* **ASSIGNMENT**: Nothing but the lines below between the line holding "mul(o[:], t, cst[:, cc:cc" and the line holding "add(mods[:], gv[:], cols[:, C_ABG:C_ABG", inclusive, should appear in the answer, each set down exactly.

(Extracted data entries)
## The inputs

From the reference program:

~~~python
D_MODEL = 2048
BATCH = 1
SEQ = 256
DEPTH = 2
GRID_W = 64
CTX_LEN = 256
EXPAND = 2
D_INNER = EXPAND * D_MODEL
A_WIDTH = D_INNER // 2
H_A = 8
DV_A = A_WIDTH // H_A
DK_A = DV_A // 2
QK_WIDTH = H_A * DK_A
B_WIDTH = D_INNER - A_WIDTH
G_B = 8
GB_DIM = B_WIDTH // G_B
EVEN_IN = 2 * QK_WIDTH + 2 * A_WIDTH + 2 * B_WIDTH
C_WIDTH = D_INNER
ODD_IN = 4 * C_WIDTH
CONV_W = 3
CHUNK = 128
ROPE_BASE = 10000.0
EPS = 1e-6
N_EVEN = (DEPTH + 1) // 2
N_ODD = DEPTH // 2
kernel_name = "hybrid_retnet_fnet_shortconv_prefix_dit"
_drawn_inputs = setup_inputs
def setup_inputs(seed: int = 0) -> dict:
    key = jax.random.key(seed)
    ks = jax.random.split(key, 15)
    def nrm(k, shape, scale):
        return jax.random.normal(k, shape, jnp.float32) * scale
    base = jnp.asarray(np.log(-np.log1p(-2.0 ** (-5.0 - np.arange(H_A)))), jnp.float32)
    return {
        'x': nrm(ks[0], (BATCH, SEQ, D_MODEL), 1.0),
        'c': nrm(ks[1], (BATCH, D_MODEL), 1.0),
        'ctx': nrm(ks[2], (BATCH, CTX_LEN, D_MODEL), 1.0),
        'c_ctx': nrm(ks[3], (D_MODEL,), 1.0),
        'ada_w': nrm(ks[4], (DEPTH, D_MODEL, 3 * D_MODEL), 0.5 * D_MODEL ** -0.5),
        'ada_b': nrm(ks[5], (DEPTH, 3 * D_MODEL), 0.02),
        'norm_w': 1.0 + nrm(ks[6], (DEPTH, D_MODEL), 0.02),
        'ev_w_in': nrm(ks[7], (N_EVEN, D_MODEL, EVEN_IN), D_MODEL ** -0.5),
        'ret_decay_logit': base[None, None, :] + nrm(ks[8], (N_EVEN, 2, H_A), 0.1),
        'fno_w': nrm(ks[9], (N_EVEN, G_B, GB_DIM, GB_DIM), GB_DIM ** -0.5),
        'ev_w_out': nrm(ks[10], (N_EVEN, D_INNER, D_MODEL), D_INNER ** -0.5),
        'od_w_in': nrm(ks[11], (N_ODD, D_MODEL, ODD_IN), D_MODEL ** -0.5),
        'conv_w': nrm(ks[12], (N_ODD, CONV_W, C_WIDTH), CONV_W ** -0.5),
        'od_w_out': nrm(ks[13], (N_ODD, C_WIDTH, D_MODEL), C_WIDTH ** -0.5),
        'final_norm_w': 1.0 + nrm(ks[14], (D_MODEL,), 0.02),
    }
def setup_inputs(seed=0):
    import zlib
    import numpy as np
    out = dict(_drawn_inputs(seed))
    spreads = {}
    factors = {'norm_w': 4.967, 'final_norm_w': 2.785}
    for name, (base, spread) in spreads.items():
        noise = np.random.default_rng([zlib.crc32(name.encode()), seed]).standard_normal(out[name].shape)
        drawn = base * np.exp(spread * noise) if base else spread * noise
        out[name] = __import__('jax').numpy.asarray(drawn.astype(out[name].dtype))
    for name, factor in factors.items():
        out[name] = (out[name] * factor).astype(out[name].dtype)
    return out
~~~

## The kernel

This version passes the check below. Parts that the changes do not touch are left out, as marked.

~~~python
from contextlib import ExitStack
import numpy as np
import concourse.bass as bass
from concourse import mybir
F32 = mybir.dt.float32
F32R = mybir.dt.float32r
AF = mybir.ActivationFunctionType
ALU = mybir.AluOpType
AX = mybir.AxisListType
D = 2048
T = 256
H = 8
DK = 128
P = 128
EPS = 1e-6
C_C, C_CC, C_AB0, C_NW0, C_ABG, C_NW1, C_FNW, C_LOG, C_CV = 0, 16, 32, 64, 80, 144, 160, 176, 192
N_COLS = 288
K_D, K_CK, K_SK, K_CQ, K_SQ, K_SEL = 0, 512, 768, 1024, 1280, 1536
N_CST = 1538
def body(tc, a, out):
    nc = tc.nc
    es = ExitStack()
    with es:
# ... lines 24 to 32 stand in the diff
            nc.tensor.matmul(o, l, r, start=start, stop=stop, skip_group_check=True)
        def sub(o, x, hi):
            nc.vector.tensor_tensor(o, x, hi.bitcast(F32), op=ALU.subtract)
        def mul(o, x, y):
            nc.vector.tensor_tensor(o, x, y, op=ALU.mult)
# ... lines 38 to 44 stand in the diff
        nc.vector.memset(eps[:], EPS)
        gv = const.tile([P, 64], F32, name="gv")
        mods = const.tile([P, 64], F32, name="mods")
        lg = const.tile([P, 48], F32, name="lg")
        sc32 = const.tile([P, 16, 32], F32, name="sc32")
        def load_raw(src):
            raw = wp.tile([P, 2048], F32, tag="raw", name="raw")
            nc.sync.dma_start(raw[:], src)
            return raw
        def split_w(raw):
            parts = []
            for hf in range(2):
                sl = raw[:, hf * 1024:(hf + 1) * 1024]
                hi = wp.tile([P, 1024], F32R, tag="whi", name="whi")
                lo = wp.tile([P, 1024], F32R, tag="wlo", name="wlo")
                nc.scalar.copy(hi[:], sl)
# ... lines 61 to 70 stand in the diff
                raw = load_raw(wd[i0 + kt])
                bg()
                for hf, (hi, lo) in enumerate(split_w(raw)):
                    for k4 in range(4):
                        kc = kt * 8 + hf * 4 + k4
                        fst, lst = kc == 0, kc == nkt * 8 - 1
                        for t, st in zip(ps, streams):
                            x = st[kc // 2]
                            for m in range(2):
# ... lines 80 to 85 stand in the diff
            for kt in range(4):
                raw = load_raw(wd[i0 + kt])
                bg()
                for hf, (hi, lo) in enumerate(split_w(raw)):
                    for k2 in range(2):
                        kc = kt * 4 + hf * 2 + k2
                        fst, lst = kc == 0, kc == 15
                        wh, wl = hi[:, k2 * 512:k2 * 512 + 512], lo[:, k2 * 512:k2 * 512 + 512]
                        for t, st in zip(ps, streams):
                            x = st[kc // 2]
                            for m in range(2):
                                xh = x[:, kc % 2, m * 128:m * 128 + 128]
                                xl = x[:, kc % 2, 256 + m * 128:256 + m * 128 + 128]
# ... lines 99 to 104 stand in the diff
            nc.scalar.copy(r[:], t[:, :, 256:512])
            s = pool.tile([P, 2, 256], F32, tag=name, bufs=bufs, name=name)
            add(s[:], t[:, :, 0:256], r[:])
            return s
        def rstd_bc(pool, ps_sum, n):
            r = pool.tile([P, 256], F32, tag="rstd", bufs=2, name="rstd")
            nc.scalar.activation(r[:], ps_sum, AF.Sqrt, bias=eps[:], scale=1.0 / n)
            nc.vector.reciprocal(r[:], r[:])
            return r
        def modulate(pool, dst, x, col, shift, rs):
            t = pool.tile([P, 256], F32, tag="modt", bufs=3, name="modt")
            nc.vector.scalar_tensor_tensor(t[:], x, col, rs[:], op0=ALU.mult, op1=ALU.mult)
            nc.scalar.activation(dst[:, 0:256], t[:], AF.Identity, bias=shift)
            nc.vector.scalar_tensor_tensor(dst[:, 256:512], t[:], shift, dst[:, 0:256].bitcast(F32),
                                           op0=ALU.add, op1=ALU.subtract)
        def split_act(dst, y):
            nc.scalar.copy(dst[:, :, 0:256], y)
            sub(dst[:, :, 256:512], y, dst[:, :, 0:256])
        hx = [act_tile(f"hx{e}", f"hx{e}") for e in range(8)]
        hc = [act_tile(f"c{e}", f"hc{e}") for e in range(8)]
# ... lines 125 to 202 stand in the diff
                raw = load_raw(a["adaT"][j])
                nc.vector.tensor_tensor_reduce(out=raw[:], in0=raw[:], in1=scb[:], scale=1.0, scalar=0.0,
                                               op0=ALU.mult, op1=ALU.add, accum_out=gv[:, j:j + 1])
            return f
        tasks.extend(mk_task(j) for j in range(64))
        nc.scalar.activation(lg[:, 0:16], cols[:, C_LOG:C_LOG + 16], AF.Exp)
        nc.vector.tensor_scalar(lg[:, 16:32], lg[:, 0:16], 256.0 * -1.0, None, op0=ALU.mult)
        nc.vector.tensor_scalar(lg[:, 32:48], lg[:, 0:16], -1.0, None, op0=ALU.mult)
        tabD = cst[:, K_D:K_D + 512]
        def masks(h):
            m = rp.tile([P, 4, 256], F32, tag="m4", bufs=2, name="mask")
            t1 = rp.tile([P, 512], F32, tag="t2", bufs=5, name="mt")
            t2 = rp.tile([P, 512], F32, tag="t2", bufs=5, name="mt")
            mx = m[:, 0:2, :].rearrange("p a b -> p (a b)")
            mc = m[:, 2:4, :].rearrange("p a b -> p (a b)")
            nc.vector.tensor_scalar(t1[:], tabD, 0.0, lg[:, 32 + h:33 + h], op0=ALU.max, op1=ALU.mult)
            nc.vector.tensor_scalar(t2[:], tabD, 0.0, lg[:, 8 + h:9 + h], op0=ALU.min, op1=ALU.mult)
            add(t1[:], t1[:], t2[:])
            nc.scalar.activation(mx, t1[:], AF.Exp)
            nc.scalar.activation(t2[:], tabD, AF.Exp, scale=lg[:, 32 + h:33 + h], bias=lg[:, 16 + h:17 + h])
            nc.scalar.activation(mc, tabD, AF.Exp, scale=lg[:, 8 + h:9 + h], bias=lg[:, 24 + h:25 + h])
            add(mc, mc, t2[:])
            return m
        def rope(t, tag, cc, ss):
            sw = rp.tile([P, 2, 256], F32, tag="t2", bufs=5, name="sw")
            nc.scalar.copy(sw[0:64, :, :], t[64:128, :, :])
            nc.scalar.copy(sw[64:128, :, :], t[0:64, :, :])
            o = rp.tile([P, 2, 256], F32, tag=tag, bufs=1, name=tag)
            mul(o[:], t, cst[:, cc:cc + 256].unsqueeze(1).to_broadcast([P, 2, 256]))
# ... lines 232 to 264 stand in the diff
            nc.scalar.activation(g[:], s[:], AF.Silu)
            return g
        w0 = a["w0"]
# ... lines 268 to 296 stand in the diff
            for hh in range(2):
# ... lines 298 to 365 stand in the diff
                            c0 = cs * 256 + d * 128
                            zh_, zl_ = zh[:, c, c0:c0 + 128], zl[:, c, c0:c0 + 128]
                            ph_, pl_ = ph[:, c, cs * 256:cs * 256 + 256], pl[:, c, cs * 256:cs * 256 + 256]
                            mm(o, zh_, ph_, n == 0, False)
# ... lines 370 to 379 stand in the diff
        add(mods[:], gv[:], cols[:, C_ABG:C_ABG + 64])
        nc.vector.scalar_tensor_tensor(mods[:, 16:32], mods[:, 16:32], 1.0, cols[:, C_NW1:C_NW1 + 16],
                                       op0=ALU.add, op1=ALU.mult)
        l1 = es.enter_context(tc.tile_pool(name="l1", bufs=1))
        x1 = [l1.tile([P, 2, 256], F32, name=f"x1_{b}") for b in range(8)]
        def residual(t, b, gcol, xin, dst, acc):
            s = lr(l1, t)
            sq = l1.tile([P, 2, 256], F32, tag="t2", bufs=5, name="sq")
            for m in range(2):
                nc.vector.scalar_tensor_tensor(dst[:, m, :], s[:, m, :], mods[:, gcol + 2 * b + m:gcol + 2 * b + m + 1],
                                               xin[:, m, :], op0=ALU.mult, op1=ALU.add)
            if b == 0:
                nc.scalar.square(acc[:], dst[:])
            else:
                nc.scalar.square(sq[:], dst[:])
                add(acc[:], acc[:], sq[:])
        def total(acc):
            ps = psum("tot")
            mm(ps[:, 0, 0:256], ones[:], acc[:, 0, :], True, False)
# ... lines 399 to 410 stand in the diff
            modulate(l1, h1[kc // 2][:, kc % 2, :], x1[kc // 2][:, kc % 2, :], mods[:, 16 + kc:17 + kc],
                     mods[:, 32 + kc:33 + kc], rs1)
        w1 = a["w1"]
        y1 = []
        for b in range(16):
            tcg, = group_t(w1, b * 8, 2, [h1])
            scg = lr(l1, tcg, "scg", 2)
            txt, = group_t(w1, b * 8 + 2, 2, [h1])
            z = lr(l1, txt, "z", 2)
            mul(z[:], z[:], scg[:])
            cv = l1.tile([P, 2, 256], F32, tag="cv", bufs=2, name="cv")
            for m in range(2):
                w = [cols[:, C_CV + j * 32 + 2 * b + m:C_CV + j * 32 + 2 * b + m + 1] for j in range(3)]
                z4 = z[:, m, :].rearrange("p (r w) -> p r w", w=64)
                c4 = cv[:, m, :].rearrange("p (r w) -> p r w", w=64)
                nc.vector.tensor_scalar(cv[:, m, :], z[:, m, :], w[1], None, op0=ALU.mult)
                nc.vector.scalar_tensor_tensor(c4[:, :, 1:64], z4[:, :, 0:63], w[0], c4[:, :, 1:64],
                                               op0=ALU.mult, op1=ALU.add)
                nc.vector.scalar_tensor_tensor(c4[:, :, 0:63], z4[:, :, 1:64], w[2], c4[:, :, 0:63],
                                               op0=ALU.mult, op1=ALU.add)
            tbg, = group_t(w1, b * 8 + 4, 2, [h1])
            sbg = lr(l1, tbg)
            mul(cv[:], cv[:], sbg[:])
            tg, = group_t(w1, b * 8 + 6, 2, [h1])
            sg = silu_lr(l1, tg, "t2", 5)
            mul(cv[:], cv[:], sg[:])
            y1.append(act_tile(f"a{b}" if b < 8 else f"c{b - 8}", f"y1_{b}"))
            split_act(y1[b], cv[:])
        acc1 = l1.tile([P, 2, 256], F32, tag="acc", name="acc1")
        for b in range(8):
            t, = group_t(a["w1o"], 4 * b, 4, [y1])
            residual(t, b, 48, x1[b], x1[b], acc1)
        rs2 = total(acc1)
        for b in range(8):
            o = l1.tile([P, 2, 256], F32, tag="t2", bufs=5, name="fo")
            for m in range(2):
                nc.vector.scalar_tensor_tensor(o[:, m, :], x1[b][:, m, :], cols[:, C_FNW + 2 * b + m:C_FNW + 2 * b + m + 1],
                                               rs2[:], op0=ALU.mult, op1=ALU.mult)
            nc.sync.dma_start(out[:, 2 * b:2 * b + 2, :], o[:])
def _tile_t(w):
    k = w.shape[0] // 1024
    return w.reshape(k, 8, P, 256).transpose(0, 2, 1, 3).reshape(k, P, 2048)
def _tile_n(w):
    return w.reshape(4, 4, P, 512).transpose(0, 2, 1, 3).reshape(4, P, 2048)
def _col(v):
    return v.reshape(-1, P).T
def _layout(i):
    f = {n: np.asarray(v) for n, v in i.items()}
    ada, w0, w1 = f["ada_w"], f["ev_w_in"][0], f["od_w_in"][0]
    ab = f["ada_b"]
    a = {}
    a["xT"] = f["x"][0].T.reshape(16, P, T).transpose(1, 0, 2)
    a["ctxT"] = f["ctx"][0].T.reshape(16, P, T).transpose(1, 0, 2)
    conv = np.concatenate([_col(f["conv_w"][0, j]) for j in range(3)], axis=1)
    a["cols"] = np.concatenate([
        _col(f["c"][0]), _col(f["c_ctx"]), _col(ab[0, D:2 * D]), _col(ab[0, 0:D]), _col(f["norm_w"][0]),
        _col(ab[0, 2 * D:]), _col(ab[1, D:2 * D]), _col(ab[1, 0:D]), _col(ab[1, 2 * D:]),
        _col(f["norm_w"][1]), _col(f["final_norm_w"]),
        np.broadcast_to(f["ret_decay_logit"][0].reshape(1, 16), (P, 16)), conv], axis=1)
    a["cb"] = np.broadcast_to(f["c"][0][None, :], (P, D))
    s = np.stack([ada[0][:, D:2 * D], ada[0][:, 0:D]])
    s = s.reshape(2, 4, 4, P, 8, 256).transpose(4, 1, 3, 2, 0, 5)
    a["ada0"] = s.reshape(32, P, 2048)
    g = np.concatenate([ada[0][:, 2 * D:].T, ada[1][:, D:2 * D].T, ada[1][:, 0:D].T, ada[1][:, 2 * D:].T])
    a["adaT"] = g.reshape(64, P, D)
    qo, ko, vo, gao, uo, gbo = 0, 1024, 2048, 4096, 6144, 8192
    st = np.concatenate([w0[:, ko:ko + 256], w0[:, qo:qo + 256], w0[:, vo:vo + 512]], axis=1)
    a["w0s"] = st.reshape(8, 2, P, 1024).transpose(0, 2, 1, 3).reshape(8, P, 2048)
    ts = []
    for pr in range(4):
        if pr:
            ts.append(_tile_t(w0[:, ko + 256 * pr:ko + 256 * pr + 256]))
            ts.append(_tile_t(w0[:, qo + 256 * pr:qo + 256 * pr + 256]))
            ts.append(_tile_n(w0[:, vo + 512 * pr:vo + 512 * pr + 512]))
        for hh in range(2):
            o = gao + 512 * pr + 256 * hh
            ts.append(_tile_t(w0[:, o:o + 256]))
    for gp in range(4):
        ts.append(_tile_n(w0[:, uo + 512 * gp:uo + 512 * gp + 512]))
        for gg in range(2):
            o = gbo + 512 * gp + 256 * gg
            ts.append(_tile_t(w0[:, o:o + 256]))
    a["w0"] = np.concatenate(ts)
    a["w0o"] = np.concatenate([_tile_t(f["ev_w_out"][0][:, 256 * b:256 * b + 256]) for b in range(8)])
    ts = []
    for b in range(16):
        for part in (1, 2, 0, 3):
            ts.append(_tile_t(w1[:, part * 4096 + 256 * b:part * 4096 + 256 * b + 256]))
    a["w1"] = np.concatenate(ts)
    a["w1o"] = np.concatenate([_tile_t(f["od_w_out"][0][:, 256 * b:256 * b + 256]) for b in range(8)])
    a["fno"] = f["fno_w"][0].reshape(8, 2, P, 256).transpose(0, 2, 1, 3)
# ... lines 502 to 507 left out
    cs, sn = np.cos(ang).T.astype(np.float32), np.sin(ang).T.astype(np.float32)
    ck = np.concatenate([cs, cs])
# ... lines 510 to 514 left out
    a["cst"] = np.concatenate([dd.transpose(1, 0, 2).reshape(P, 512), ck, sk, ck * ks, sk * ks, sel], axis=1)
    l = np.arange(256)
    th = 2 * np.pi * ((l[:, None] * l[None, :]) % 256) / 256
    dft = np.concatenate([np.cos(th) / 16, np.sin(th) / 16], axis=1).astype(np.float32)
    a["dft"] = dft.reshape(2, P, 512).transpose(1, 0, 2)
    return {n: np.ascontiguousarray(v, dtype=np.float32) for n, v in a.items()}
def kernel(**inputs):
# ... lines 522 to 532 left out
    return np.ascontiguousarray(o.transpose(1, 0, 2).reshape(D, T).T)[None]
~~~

* **THE ANSWER**:
            mul(o[:], t, cst[:, cc:cc + 256].unsqueeze(1).to_broadcast([P, 2, 256]))
# ... lines 232 to 264 stand in the diff
            nc.scalar.activation(g[:], s[:], AF.Silu)
            return g
        w0 = a["w0"]
# ... lines 268 to 296 stand in the diff
            for hh in range(2):
# ... lines 298 to 365 stand in the diff
                            c0 = cs * 256 + d * 128
                            zh_, zl_ = zh[:, c, c0:c0 + 128], zl[:, c, c0:c0 + 128]
                            ph_, pl_ = ph[:, c, cs * 256:cs * 256 + 256], pl[:, c, cs * 256:cs * 256 + 256]
                            mm(o, zh_, ph_, n == 0, False)
# ... lines 370 to 379 stand in the diff
        add(mods[:], gv[:], cols[:, C_ABG:C_ABG + 64])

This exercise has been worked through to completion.